Start of Record excerpts

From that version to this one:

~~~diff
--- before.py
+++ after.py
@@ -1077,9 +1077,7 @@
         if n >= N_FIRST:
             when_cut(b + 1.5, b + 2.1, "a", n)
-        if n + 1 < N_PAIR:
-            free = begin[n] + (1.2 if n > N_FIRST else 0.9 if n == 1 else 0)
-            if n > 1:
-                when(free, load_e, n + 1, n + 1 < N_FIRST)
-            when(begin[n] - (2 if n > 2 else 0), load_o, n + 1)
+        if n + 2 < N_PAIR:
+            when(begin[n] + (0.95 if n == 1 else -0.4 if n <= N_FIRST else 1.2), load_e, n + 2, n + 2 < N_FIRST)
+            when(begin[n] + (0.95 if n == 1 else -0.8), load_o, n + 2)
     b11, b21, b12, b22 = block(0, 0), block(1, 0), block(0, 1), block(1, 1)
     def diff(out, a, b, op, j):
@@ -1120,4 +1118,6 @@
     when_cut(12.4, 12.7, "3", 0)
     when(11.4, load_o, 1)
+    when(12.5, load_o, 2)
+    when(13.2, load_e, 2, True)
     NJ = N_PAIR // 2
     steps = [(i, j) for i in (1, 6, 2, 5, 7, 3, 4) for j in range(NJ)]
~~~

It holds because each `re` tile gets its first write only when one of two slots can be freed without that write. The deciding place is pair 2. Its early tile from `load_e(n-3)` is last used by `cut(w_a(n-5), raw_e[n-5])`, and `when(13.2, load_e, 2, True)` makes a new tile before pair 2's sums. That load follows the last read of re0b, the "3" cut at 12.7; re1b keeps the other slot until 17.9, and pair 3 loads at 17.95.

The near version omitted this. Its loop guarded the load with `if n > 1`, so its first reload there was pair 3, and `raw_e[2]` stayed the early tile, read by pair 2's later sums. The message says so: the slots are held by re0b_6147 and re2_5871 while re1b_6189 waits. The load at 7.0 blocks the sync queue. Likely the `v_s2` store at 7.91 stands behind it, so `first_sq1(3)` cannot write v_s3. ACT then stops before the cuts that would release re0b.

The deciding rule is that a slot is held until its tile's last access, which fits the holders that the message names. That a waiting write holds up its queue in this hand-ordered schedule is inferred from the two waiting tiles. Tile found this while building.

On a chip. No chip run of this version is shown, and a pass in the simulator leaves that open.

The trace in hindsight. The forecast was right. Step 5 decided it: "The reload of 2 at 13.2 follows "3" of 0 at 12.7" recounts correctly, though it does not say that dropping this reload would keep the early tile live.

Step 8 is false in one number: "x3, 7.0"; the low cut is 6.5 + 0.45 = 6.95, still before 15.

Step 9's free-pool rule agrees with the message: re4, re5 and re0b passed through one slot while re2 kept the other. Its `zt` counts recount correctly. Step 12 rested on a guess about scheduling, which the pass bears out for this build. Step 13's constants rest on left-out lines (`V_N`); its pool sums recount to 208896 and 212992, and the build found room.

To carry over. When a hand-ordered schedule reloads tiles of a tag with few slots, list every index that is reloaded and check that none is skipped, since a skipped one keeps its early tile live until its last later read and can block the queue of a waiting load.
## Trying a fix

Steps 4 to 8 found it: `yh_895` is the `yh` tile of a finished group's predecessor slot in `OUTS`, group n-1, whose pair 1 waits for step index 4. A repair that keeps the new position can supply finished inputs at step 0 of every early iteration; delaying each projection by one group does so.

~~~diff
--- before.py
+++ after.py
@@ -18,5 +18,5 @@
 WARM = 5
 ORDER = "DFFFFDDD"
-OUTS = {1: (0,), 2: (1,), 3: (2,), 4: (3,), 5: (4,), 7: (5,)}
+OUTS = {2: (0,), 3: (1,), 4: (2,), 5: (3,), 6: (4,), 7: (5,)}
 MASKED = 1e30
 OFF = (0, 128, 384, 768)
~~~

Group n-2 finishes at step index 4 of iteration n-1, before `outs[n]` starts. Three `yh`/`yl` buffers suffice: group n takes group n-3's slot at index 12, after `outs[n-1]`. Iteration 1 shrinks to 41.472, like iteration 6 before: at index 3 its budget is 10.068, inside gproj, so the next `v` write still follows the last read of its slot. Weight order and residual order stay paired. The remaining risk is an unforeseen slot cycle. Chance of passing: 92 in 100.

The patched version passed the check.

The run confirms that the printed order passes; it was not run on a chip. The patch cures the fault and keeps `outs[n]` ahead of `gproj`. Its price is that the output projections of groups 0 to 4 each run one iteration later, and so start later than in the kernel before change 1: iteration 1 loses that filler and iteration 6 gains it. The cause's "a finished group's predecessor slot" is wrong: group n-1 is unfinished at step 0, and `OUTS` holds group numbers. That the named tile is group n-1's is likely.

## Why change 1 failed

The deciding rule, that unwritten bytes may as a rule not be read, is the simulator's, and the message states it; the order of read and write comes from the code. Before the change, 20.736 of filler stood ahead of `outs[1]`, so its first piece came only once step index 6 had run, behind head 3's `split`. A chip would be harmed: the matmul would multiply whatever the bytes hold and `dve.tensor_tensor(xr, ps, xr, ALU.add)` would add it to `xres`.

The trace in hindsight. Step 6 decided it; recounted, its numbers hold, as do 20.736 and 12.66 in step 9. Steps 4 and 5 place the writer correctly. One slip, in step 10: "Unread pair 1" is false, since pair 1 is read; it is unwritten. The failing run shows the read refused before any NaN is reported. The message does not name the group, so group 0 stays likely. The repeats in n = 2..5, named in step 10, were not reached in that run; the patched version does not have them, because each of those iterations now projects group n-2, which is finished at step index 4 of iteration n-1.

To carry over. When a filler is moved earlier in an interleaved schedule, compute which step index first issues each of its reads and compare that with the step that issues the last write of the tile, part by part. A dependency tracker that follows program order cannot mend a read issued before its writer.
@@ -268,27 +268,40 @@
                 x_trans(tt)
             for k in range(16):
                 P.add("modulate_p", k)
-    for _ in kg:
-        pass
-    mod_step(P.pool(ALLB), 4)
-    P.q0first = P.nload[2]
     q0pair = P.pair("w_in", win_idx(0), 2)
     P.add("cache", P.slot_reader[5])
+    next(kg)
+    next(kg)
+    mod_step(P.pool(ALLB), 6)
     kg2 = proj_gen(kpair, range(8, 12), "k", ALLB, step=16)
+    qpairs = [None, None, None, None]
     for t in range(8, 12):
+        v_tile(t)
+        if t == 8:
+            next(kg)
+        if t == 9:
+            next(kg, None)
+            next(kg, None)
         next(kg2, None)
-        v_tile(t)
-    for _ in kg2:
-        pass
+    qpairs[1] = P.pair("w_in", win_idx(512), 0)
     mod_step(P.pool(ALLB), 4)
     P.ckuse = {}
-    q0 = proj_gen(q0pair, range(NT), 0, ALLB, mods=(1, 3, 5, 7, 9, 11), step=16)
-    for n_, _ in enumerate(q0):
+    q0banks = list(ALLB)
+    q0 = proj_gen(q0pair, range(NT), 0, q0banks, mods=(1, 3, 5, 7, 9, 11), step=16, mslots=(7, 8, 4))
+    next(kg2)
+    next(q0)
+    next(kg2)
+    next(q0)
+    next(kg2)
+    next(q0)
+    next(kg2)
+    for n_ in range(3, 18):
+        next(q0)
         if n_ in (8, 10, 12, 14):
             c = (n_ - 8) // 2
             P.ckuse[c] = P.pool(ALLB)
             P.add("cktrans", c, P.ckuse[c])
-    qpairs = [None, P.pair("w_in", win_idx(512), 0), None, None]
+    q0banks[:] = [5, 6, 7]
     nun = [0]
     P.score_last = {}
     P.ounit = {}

End of Record excerpts

# What you should do
Give each line of the records above again, unchanged.

# Answer box
From that version to this one:

~~~diff
--- before.py
+++ after.py
@@ -1077,9 +1077,7 @@
         if n >= N_FIRST:
             when_cut(b + 1.5, b + 2.1, "a", n)
-        if n + 1 < N_PAIR:
-            free = begin[n] + (1.2 if n > N_FIRST else 0.9 if n == 1 else 0)
-            if n > 1:
-                when(free, load_e, n + 1, n + 1 < N_FIRST)
-            when(begin[n] - (2 if n > 2 else 0), load_o, n + 1)
+        if n + 2 < N_PAIR:
+            when(begin[n] + (0.95 if n == 1 else -0.4 if n <= N_FIRST else 1.2), load_e, n + 2, n + 2 < N_FIRST)
+            when(begin[n] + (0.95 if n == 1 else -0.8), load_o, n + 2)
     b11, b21, b12, b22 = block(0, 0), block(1, 0), block(0, 1), block(1, 1)
     def diff(out, a, b, op, j):
@@ -1120,4 +1118,6 @@
     when_cut(12.4, 12.7, "3", 0)
     when(11.4, load_o, 1)
+    when(12.5, load_o, 2)
+    when(13.2, load_e, 2, True)
     NJ = N_PAIR // 2
     steps = [(i, j) for i in (1, 6, 2, 5, 7, 3, 4) for j in range(NJ)]
~~~

It holds because each `re` tile gets its first write only when one of two slots can be freed without that write. The deciding place is pair 2. Its early tile from `load_e(n-3)` is last used by `cut(w_a(n-5), raw_e[n-5])`, and `when(13.2, load_e, 2, True)` makes a new tile before pair 2's sums. That load follows the last read of re0b, the "3" cut at 12.7; re1b keeps the other slot until 17.9, and pair 3 loads at 17.95.

The near version omitted this. Its loop guarded the load with `if n > 1`, so its first reload there was pair 3, and `raw_e[2]` stayed the early tile, read by pair 2's later sums. The message says so: the slots are held by re0b_6147 and re2_5871 while re1b_6189 waits. The load at 7.0 blocks the sync queue. Likely the `v_s2` store at 7.91 stands behind it, so `first_sq1(3)` cannot write v_s3. ACT then stops before the cuts that would release re0b.

The deciding rule is that a slot is held until its tile's last access, which fits the holders that the message names. That a waiting write holds up its queue in this hand-ordered schedule is inferred from the two waiting tiles. Tile found this while building.

On a chip. No chip run of this version is shown, and a pass in the simulator leaves that open.

The trace in hindsight. The forecast was right. Step 5 decided it: "The reload of 2 at 13.2 follows "3" of 0 at 12.7" recounts correctly, though it does not say that dropping this reload would keep the early tile live.

Step 8 is false in one number: "x3, 7.0"; the low cut is 6.5 + 0.45 = 6.95, still before 15.

Step 9's free-pool rule agrees with the message: re4, re5 and re0b passed through one slot while re2 kept the other. Its `zt` counts recount correctly. Step 12 rested on a guess about scheduling, which the pass bears out for this build. Step 13's constants rest on left-out lines (`V_N`); its pool sums recount to 208896 and 212992, and the build found room.

To carry over. When a hand-ordered schedule reloads tiles of a tag with few slots, list every index that is reloaded and check that none is skipped, since a skipped one keeps its early tile live until its last later read and can block the queue of a waiting load.
## Trying a fix

Steps 4 to 8 found it: `yh_895` is the `yh` tile of a finished group's predecessor slot in `OUTS`, group n-1, whose pair 1 waits for step index 4. A repair that keeps the new position can supply finished inputs at step 0 of every early iteration; delaying each projection by one group does so.

~~~diff
--- before.py
+++ after.py
@@ -18,5 +18,5 @@
 WARM = 5
 ORDER = "DFFFFDDD"
-OUTS = {1: (0,), 2: (1,), 3: (2,), 4: (3,), 5: (4,), 7: (5,)}
+OUTS = {2: (0,), 3: (1,), 4: (2,), 5: (3,), 6: (4,), 7: (5,)}
 MASKED = 1e30
 OFF = (0, 128, 384, 768)
~~~

Group n-2 finishes at step index 4 of iteration n-1, before `outs[n]` starts. Three `yh`/`yl` buffers suffice: group n takes group n-3's slot at index 12, after `outs[n-1]`. Iteration 1 shrinks to 41.472, like iteration 6 before: at index 3 its budget is 10.068, inside gproj, so the next `v` write still follows the last read of its slot. Weight order and residual order stay paired. The remaining risk is an unforeseen slot cycle. Chance of passing: 92 in 100.

The patched version passed the check.

The run confirms that the printed order passes; it was not run on a chip. The patch cures the fault and keeps `outs[n]` ahead of `gproj`. Its price is that the output projections of groups 0 to 4 each run one iteration later, and so start later than in the kernel before change 1: iteration 1 loses that filler and iteration 6 gains it. The cause's "a finished group's predecessor slot" is wrong: group n-1 is unfinished at step 0, and `OUTS` holds group numbers. That the named tile is group n-1's is likely.

## Why change 1 failed

The deciding rule, that unwritten bytes may as a rule not be read, is the simulator's, and the message states it; the order of read and write comes from the code. Before the change, 20.736 of filler stood ahead of `outs[1]`, so its first piece came only once step index 6 had run, behind head 3's `split`. A chip would be harmed: the matmul would multiply whatever the bytes hold and `dve.tensor_tensor(xr, ps, xr, ALU.add)` would add it to `xres`.

The trace in hindsight. Step 6 decided it; recounted, its numbers hold, as do 20.736 and 12.66 in step 9. Steps 4 and 5 place the writer correctly. One slip, in step 10: "Unread pair 1" is false, since pair 1 is read; it is unwritten. The failing run shows the read refused before any NaN is reported. The message does not name the group, so group 0 stays likely. The repeats in n = 2..5, named in step 10, were not reached in that run; the patched version does not have them, because each of those iterations now projects group n-2, which is finished at step index 4 of iteration n-1.

To carry over. When a filler is moved earlier in an interleaved schedule, compute which step index first issues each of its reads and compare that with the step that issues the last write of the tile, part by part. A dependency tracker that follows program order cannot mend a read issued before its writer.
@@ -268,27 +268,40 @@
                 x_trans(tt)
             for k in range(16):
                 P.add("modulate_p", k)
-    for _ in kg:
-        pass
-    mod_step(P.pool(ALLB), 4)
-    P.q0first = P.nload[2]
     q0pair = P.pair("w_in", win_idx(0), 2)
     P.add("cache", P.slot_reader[5])
+    next(kg)
+    next(kg)
+    mod_step(P.pool(ALLB), 6)
     kg2 = proj_gen(kpair, range(8, 12), "k", ALLB, step=16)
+    qpairs = [None, None, None, None]
     for t in range(8, 12):
+        v_tile(t)
+        if t == 8:
+            next(kg)
+        if t == 9:
+            next(kg, None)
+            next(kg, None)
         next(kg2, None)
-        v_tile(t)
-    for _ in kg2:
-        pass
+    qpairs[1] = P.pair("w_in", win_idx(512), 0)
     mod_step(P.pool(ALLB), 4)
     P.ckuse = {}
-    q0 = proj_gen(q0pair, range(NT), 0, ALLB, mods=(1, 3, 5, 7, 9, 11), step=16)
-    for n_, _ in enumerate(q0):
+    q0banks = list(ALLB)
+    q0 = proj_gen(q0pair, range(NT), 0, q0banks, mods=(1, 3, 5, 7, 9, 11), step=16, mslots=(7, 8, 4))
+    next(kg2)
+    next(q0)
+    next(kg2)
+    next(q0)
+    next(kg2)
+    next(q0)
+    next(kg2)
+    for n_ in range(3, 18):
+        next(q0)
         if n_ in (8, 10, 12, 14):
             c = (n_ - 8) // 2
             P.ckuse[c] = P.pool(ALLB)
             P.add("cktrans", c, P.ckuse[c])
-    qpairs = [None, P.pair("w_in", win_idx(512), 0), None, None]
+    q0banks[:] = [5, 6, 7]
     nun = [0]
     P.score_last = {}
     P.ounit = {}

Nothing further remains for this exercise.